◆ **TASK STATEMENT**
Filter the data for lines with the word "each", then copy every line so identified.
========================================================================
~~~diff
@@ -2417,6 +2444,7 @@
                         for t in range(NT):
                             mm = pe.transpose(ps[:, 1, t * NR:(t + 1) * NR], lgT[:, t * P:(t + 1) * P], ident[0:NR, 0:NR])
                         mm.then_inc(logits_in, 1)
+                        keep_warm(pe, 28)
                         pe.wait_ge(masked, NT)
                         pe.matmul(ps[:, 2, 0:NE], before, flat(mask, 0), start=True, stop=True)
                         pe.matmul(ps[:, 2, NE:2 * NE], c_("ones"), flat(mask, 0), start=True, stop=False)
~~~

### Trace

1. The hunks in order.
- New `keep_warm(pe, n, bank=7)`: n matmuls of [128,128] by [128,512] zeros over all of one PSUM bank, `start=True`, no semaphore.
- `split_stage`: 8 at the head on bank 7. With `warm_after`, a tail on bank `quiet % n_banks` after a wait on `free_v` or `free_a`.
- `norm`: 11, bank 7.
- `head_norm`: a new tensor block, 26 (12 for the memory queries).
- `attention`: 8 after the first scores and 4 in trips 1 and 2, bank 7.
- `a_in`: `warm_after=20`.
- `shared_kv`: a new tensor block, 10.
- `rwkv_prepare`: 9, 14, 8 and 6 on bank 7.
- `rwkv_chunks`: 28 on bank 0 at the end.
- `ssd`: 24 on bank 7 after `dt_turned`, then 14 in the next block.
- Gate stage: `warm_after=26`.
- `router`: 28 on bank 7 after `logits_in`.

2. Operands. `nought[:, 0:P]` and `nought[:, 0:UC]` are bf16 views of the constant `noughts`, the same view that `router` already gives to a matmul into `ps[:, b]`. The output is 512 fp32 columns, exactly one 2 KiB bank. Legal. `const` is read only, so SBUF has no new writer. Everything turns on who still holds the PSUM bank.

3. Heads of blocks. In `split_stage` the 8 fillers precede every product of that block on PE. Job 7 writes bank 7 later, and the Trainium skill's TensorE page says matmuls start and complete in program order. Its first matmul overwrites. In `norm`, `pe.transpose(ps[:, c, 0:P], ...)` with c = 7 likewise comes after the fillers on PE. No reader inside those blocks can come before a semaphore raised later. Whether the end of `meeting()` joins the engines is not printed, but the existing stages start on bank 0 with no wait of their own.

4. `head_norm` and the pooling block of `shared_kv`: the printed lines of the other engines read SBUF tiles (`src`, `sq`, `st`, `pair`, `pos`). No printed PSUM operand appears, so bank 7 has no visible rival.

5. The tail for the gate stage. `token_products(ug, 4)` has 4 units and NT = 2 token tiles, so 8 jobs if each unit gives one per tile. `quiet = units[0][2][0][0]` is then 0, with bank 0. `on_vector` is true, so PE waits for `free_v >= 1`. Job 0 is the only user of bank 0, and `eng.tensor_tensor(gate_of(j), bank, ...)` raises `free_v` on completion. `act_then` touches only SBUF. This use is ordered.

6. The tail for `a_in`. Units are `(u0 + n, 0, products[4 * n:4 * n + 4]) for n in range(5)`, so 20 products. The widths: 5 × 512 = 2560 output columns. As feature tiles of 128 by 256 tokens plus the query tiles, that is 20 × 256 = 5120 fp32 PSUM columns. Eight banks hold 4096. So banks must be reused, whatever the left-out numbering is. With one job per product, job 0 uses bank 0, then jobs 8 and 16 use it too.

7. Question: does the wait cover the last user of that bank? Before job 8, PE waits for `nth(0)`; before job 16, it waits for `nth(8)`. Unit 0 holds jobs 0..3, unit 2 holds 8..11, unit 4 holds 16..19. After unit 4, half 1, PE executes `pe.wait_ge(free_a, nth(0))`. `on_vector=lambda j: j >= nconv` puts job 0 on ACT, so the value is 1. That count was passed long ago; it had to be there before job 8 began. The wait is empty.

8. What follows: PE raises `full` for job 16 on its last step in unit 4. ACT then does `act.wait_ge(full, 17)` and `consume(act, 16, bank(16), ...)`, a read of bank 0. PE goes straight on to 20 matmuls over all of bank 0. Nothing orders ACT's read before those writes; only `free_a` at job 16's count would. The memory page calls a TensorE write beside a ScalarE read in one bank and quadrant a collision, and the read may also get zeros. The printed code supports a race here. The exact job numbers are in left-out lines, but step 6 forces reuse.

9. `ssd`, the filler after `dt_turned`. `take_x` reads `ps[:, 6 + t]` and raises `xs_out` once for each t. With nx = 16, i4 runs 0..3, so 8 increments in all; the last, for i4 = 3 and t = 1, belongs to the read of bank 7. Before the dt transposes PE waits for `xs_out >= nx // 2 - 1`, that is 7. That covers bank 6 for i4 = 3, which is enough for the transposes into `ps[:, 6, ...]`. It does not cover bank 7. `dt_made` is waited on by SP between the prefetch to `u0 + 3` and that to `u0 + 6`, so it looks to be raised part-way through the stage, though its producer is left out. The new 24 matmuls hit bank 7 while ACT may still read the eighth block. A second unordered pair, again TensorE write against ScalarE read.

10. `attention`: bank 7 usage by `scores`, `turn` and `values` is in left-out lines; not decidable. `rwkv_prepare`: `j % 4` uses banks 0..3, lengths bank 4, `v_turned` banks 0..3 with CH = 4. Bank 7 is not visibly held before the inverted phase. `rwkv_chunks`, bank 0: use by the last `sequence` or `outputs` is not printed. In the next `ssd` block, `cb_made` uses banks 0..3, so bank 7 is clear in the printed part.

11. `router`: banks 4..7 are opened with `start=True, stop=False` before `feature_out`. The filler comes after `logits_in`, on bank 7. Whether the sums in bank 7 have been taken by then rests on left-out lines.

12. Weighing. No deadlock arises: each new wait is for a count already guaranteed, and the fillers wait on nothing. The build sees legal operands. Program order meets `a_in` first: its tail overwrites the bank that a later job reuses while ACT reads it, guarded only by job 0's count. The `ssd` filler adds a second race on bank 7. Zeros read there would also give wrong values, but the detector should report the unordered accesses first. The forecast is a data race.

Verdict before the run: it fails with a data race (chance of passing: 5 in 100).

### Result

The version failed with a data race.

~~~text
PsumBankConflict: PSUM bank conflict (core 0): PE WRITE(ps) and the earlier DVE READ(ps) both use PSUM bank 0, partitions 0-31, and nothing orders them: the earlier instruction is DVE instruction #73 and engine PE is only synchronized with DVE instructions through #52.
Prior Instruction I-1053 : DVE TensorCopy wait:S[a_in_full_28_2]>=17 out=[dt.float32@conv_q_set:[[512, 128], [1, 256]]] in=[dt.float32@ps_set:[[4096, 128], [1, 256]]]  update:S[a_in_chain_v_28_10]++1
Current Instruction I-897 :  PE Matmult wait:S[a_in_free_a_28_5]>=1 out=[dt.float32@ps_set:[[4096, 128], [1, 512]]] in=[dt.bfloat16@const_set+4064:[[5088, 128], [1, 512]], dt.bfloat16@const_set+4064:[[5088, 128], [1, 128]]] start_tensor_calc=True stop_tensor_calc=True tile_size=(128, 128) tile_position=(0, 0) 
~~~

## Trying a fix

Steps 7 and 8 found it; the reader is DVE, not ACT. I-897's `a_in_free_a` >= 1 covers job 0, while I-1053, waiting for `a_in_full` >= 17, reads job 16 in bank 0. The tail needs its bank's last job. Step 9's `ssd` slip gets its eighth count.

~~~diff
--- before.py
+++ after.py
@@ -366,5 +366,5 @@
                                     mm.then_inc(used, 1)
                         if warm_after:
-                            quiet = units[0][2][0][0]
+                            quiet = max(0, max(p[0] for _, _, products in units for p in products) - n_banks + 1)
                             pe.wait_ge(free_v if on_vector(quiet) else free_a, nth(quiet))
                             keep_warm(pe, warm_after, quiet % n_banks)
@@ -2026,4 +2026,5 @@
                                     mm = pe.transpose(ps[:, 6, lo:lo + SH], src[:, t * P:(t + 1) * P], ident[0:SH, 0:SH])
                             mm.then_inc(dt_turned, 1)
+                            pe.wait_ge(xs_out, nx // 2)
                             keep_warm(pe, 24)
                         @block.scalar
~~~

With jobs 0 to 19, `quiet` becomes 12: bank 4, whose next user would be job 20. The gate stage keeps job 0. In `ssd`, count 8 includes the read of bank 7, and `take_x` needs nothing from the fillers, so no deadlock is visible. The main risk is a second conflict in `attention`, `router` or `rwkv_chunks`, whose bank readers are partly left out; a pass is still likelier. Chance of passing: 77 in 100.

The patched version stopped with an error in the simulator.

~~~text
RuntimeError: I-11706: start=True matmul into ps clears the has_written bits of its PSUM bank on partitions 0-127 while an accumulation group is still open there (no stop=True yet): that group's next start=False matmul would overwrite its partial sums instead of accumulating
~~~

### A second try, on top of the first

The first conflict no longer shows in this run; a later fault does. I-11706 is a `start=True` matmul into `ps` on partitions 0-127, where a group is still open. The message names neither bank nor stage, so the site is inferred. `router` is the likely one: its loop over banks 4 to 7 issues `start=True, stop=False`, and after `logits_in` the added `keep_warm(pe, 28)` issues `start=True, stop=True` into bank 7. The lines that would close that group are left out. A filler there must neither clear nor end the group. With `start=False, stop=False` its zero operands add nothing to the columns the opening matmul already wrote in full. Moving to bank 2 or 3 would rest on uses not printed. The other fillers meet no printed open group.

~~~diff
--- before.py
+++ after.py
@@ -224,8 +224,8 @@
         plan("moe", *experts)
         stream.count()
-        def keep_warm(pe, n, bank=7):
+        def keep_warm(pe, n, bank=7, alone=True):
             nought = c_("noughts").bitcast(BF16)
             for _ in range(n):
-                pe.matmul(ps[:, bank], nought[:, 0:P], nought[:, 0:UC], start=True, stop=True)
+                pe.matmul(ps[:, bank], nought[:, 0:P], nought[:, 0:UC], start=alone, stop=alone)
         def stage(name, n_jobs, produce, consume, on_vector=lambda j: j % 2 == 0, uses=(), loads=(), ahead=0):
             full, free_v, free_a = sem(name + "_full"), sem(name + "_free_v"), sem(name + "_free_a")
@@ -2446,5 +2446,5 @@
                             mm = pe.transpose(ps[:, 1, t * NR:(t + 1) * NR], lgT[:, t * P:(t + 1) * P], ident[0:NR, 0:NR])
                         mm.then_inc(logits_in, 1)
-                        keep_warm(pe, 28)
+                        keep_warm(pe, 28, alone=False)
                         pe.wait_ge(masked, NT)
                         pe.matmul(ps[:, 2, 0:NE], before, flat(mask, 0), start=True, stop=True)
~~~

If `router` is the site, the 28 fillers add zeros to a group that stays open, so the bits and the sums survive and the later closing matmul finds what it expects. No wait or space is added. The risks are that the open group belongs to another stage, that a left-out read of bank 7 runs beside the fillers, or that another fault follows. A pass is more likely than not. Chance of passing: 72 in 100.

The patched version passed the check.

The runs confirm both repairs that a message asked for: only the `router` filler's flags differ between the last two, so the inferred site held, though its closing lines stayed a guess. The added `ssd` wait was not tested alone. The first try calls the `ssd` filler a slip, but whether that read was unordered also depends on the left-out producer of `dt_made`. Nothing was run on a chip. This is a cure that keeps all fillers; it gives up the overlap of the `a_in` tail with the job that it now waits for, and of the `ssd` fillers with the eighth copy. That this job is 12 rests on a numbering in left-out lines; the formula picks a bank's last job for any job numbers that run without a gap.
========================================================================
◆ **RESPONSE TO THIS EXERCISE**
5. The tail for the gate stage. `token_products(ug, 4)` has 4 units and NT = 2 token tiles, so 8 jobs if each unit gives one per tile. `quiet = units[0][2][0][0]` is then 0, with bank 0. `on_vector` is true, so PE waits for `free_v >= 1`. Job 0 is the only user of bank 0, and `eng.tensor_tensor(gate_of(j), bank, ...)` raises `free_v` on completion. `act_then` touches only SBUF. This use is ordered.
9. `ssd`, the filler after `dt_turned`. `take_x` reads `ps[:, 6 + t]` and raises `xs_out` once for each t. With nx = 16, i4 runs 0..3, so 8 increments in all; the last, for i4 = 3 and t = 1, belongs to the read of bank 7. Before the dt transposes PE waits for `xs_out >= nx // 2 - 1`, that is 7. That covers bank 6 for i4 = 3, which is enough for the transposes into `ps[:, 6, ...]`. It does not cover bank 7. `dt_made` is waited on by SP between the prefetch to `u0 + 3` and that to `u0 + 6`, so it looks to be raised part-way through the stage, though its producer is left out. The new 24 matmuls hit bank 7 while ACT may still read the eighth block. A second unordered pair, again TensorE write against ScalarE read.
12. Weighing. No deadlock arises: each new wait is for a count already guaranteed, and the fillers wait on nothing. The build sees legal operands. Program order meets `a_in` first: its tail overwrites the bank that a later job reuses while ACT reads it, guarded only by job 0's count. The `ssd` filler adds a second race on bank 7. Zeros read there would also give wrong values, but the detector should report the unordered accesses first. The forecast is a data race.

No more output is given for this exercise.